In the records below, the line containing "GLA_GATE_RANK, GLA_KEY_DIM), f32)" marks the start. Copy that line and everything after it exactly, through the last line.

== == ==

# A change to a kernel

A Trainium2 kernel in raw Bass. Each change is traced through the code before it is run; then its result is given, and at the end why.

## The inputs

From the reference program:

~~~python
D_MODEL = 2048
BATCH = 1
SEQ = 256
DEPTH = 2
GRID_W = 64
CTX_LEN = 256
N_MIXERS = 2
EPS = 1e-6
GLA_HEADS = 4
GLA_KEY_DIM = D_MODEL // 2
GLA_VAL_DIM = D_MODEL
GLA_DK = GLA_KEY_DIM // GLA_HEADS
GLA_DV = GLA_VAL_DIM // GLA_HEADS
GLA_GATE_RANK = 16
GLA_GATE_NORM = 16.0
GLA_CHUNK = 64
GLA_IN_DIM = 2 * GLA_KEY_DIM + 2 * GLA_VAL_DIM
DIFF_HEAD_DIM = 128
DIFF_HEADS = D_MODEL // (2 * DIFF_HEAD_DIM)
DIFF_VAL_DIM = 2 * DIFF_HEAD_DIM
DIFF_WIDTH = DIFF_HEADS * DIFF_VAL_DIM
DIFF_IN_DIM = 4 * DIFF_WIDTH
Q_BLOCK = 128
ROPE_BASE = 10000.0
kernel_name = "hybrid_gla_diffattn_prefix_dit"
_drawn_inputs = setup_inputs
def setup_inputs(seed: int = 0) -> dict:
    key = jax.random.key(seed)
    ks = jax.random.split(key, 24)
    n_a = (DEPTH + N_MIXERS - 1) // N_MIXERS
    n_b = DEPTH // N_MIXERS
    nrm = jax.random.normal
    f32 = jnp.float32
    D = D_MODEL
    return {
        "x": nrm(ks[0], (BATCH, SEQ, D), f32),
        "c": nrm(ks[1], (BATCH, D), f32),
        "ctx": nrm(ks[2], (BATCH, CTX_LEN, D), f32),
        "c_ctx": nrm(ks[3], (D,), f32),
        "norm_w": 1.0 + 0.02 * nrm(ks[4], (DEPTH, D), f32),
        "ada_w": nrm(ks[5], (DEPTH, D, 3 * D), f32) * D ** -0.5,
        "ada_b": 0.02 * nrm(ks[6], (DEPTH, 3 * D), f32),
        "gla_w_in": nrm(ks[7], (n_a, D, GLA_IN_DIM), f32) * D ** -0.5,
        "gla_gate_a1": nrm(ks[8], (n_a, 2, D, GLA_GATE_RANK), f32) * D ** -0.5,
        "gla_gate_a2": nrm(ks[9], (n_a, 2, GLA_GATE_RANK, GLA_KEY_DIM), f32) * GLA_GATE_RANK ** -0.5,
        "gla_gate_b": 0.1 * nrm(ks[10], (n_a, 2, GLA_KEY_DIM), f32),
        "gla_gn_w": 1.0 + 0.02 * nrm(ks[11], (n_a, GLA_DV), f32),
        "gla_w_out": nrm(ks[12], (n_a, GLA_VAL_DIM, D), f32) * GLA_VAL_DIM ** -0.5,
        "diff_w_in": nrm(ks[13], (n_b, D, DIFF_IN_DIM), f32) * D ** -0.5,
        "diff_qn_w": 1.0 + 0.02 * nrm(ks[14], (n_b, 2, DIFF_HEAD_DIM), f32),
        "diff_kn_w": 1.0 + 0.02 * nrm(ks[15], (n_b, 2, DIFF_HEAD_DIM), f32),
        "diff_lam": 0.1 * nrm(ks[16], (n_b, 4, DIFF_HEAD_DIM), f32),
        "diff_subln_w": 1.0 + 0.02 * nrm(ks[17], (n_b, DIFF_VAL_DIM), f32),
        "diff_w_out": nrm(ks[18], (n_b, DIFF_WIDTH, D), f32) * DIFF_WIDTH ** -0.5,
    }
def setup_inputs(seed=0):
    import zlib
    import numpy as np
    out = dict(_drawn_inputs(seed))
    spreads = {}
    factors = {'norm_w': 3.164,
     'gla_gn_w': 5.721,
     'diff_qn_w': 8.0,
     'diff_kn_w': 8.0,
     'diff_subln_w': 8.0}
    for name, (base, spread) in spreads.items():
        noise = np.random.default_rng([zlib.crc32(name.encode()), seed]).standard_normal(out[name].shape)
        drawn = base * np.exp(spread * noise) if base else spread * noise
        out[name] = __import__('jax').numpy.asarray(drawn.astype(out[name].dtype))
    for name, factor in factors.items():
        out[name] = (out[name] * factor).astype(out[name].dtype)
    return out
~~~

== == ==

=== Exercise output ===
        "gla_gate_a2": nrm(ks[9], (n_a, 2, GLA_GATE_RANK, GLA_KEY_DIM), f32) * GLA_GATE_RANK ** -0.5,
        "gla_gate_b": 0.1 * nrm(ks[10], (n_a, 2, GLA_KEY_DIM), f32),
        "gla_gn_w": 1.0 + 0.02 * nrm(ks[11], (n_a, GLA_DV), f32),
        "gla_w_out": nrm(ks[12], (n_a, GLA_VAL_DIM, D), f32) * GLA_VAL_DIM ** -0.5,
        "diff_w_in": nrm(ks[13], (n_b, D, DIFF_IN_DIM), f32) * D ** -0.5,
        "diff_qn_w": 1.0 + 0.02 * nrm(ks[14], (n_b, 2, DIFF_HEAD_DIM), f32),
        "diff_kn_w": 1.0 + 0.02 * nrm(ks[15], (n_b, 2, DIFF_HEAD_DIM), f32),
        "diff_lam": 0.1 * nrm(ks[16], (n_b, 4, DIFF_HEAD_DIM), f32),
        "diff_subln_w": 1.0 + 0.02 * nrm(ks[17], (n_b, DIFF_VAL_DIM), f32),
        "diff_w_out": nrm(ks[18], (n_b, DIFF_WIDTH, D), f32) * DIFF_WIDTH ** -0.5,
    }
def setup_inputs(seed=0):
    import zlib
    import numpy as np
    out = dict(_drawn_inputs(seed))
    spreads = {}
    factors = {'norm_w': 3.164,
     'gla_gn_w': 5.721,
     'diff_qn_w': 8.0,
     'diff_kn_w': 8.0,
     'diff_subln_w': 8.0}
    for name, (base, spread) in spreads.items():
        noise = np.random.default_rng([zlib.crc32(name.encode()), seed]).standard_normal(out[name].shape)
        drawn = base * np.exp(spread * noise) if base else spread * noise
        out[name] = __import__('jax').numpy.asarray(drawn.astype(out[name].dtype))
    for name, factor in factors.items():
        out[name] = (out[name] * factor).astype(out[name].dtype)
    return out
~~~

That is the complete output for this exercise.